Items from a data source
------------------------
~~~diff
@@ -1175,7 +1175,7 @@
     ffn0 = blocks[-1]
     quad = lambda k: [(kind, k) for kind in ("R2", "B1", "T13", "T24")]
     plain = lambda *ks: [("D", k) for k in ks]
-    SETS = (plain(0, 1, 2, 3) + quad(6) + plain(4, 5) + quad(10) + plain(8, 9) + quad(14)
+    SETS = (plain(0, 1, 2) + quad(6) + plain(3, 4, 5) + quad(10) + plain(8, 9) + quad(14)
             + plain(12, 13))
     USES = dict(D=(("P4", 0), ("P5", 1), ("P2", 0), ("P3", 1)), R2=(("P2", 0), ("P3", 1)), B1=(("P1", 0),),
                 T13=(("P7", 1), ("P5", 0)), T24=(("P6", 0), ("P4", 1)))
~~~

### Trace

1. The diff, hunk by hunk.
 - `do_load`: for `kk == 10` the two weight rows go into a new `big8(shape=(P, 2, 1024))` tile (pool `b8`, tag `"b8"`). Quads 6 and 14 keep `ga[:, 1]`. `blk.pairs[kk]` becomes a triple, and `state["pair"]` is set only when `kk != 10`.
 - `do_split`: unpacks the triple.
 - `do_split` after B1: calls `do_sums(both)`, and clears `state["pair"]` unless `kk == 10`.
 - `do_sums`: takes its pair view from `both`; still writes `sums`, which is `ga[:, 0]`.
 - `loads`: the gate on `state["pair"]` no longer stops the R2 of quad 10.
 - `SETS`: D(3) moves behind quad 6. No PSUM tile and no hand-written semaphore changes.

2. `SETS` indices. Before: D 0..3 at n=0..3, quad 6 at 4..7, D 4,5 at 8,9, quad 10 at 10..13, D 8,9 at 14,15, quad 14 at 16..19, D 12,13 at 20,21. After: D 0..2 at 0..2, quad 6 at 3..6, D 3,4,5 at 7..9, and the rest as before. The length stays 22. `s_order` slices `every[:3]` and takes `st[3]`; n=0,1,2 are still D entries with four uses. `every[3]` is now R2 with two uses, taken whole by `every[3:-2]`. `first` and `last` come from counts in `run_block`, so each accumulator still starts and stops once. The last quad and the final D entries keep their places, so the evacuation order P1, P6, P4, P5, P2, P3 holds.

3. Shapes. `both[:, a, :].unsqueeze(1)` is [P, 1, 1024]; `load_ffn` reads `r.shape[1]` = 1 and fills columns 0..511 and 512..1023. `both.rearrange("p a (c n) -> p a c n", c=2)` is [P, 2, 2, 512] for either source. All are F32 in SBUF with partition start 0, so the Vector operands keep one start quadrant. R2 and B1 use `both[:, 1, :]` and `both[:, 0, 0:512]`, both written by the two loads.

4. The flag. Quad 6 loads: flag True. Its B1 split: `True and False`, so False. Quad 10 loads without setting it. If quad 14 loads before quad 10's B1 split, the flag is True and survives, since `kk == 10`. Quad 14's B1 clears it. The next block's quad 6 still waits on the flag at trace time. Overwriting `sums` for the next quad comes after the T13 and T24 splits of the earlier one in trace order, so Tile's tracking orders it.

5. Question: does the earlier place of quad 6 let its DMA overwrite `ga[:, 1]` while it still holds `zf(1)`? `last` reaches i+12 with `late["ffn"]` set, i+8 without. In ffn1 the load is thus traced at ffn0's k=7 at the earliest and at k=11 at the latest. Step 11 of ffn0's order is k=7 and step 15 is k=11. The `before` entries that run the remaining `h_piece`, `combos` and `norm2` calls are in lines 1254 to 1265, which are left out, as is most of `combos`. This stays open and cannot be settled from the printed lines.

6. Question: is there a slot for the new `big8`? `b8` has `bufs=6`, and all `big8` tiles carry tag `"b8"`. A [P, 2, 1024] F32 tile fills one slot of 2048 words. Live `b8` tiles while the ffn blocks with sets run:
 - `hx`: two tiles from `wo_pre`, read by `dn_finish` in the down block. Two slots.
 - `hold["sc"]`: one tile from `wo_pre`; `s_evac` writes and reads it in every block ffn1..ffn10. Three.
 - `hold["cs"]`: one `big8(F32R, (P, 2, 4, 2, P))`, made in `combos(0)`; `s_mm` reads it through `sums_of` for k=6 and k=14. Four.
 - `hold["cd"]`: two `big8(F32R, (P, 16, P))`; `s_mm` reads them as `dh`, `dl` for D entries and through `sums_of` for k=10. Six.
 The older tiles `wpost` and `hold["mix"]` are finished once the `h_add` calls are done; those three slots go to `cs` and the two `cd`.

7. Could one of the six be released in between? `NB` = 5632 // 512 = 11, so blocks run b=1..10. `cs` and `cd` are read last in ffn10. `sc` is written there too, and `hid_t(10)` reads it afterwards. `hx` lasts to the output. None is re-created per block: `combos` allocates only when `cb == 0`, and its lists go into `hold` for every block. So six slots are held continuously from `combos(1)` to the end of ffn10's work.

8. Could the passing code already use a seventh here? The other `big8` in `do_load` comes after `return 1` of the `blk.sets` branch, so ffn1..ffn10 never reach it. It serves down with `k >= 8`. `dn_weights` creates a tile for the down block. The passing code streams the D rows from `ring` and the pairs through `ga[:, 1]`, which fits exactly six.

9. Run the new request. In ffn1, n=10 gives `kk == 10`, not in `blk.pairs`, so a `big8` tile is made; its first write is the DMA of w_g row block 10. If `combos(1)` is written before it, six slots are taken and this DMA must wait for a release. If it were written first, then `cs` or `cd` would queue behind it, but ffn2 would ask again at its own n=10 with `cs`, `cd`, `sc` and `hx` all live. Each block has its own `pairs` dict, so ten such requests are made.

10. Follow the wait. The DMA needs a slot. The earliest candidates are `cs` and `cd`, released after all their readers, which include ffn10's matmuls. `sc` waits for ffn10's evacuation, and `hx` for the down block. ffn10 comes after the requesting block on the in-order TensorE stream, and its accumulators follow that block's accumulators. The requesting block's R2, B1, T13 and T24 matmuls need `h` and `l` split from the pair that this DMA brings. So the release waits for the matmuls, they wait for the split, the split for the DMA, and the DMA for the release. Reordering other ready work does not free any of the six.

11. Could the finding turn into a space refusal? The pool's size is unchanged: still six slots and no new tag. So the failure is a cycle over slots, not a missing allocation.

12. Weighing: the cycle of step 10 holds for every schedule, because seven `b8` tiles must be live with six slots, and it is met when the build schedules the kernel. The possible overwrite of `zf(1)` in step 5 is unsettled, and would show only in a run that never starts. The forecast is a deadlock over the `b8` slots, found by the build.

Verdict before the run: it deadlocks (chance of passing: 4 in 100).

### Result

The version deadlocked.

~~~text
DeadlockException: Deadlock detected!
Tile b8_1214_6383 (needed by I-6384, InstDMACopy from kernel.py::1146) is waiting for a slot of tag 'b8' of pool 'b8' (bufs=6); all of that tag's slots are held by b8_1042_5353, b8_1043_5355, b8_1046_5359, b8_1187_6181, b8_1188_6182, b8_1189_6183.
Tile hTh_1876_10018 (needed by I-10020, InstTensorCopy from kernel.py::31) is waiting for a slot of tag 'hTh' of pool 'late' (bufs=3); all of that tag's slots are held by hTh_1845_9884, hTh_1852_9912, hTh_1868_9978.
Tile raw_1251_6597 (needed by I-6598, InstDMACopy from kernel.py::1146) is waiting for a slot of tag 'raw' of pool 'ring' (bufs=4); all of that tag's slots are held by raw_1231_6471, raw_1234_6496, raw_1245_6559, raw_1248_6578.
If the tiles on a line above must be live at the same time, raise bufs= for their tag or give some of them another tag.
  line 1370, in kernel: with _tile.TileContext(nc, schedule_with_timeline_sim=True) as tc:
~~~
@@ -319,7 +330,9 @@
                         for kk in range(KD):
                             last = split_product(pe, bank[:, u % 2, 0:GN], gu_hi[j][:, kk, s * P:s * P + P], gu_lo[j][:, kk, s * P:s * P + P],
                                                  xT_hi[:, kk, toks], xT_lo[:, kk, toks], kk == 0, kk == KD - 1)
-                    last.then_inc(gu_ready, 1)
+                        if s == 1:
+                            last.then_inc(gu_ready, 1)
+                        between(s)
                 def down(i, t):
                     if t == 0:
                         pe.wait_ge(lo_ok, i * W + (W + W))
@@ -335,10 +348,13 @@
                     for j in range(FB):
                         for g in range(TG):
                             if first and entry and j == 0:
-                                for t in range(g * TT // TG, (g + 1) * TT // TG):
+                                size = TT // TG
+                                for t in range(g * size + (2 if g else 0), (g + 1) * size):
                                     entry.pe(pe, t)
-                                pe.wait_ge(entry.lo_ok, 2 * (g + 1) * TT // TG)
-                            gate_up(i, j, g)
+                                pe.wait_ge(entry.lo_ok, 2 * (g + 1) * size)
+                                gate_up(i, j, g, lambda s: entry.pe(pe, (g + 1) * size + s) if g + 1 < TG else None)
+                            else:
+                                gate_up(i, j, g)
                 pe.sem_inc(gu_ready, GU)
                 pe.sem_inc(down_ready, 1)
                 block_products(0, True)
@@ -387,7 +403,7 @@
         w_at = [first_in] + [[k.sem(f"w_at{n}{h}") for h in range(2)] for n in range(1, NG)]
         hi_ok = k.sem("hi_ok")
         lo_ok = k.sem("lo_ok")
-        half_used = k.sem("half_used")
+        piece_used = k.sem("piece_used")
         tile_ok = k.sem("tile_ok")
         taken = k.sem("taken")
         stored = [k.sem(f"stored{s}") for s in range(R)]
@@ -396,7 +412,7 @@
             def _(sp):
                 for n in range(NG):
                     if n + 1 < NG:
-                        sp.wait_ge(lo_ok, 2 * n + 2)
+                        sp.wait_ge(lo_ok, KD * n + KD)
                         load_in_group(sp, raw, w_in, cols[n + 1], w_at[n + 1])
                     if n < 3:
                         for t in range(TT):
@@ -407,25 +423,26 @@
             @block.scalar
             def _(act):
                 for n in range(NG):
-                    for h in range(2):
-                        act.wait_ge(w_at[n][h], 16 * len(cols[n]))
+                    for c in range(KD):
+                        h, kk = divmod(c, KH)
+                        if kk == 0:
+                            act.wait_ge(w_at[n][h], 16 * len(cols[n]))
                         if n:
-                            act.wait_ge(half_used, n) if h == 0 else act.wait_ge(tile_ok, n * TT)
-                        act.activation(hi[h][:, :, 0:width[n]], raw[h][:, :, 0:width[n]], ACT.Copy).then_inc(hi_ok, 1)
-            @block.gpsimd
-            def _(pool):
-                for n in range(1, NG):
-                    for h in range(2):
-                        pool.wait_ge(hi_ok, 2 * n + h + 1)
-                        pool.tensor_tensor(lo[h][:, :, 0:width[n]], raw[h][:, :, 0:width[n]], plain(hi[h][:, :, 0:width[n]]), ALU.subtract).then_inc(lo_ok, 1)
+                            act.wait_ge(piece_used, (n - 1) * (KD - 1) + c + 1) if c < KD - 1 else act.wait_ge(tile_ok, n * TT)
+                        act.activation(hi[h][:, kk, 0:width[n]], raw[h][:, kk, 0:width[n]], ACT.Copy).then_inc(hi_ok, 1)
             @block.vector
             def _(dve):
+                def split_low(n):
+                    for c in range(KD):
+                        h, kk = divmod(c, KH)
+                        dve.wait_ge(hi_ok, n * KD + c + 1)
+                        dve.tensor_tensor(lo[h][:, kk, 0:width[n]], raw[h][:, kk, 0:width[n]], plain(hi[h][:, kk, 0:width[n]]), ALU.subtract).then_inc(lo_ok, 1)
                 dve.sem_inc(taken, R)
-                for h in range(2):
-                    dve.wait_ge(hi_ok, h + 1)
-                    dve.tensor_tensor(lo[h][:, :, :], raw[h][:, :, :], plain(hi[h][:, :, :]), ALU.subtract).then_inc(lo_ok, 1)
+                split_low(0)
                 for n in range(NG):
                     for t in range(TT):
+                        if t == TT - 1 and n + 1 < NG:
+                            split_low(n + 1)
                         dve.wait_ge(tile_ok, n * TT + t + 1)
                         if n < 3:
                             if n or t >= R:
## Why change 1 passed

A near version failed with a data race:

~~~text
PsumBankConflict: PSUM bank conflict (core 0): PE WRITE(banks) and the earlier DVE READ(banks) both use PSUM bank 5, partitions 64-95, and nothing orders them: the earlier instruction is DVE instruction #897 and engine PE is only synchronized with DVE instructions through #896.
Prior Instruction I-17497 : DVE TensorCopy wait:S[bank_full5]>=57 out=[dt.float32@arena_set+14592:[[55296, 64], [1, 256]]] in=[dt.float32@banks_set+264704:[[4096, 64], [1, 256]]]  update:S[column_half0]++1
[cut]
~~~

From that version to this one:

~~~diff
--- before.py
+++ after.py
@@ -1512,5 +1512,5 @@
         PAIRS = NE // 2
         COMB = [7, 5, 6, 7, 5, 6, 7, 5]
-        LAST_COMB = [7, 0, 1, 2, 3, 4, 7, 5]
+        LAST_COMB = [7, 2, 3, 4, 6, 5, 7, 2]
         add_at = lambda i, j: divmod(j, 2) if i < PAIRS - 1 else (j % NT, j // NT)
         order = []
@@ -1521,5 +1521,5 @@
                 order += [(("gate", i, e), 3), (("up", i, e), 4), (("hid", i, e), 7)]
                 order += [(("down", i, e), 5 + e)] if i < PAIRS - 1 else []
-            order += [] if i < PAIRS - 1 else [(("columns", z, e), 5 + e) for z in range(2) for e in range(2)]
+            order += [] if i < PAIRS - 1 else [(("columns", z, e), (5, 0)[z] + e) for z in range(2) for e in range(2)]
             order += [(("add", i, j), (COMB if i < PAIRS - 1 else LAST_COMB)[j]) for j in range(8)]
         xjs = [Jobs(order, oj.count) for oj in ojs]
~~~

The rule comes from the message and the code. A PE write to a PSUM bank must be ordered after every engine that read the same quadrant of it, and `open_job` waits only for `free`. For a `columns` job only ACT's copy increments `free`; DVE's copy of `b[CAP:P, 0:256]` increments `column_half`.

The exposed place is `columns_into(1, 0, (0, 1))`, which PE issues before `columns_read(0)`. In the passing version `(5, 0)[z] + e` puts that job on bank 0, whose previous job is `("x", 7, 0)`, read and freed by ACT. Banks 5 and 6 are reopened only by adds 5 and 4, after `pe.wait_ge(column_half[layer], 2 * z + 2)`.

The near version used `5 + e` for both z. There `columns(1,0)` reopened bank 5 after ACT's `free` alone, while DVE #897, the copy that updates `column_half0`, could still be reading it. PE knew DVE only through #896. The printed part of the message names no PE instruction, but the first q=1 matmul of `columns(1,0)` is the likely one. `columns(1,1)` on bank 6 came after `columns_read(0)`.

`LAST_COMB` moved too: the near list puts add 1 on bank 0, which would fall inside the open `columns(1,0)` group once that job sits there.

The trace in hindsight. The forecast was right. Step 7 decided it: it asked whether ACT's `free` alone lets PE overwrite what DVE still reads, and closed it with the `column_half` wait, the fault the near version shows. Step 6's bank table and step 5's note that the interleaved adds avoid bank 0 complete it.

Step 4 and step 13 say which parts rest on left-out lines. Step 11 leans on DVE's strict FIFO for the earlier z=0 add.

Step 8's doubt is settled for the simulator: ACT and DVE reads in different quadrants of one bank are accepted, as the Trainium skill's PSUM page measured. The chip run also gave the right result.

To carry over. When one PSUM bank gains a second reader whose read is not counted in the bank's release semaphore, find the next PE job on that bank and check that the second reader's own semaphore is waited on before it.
------------------------
WHAT YOU SHOULD DO: In the entries above, the lines from the one bearing "11. Could the" up to and including the one bearing "Tile b8_1214_6383 (needed" should be transcribed exactly; no other line is wanted.

ANSWER FOR THE TASK:
11. Could the finding turn into a space refusal? The pool's size is unchanged: still six slots and no new tag. So the failure is a cycle over slots, not a missing allocation.

12. Weighing: the cycle of step 10 holds for every schedule, because seven `b8` tiles must be live with six slots, and it is met when the build schedules the kernel. The possible overwrite of `zf(1)` in step 5 is unsettled, and would show only in a run that never starts. The forecast is a deadlock over the `b8` slots, found by the build.

Verdict before the run: it deadlocks (chance of passing: 4 in 100).

### Result

The version deadlocked.

~~~text
DeadlockException: Deadlock detected!
Tile b8_1214_6383 (needed by I-6384, InstDMACopy from kernel.py::1146) is waiting for a slot of tag 'b8' of pool 'b8' (bufs=6); all of that tag's slots are held by b8_1042_5353, b8_1043_5355, b8_1046_5359, b8_1187_6181, b8_1188_6182, b8_1189_6183.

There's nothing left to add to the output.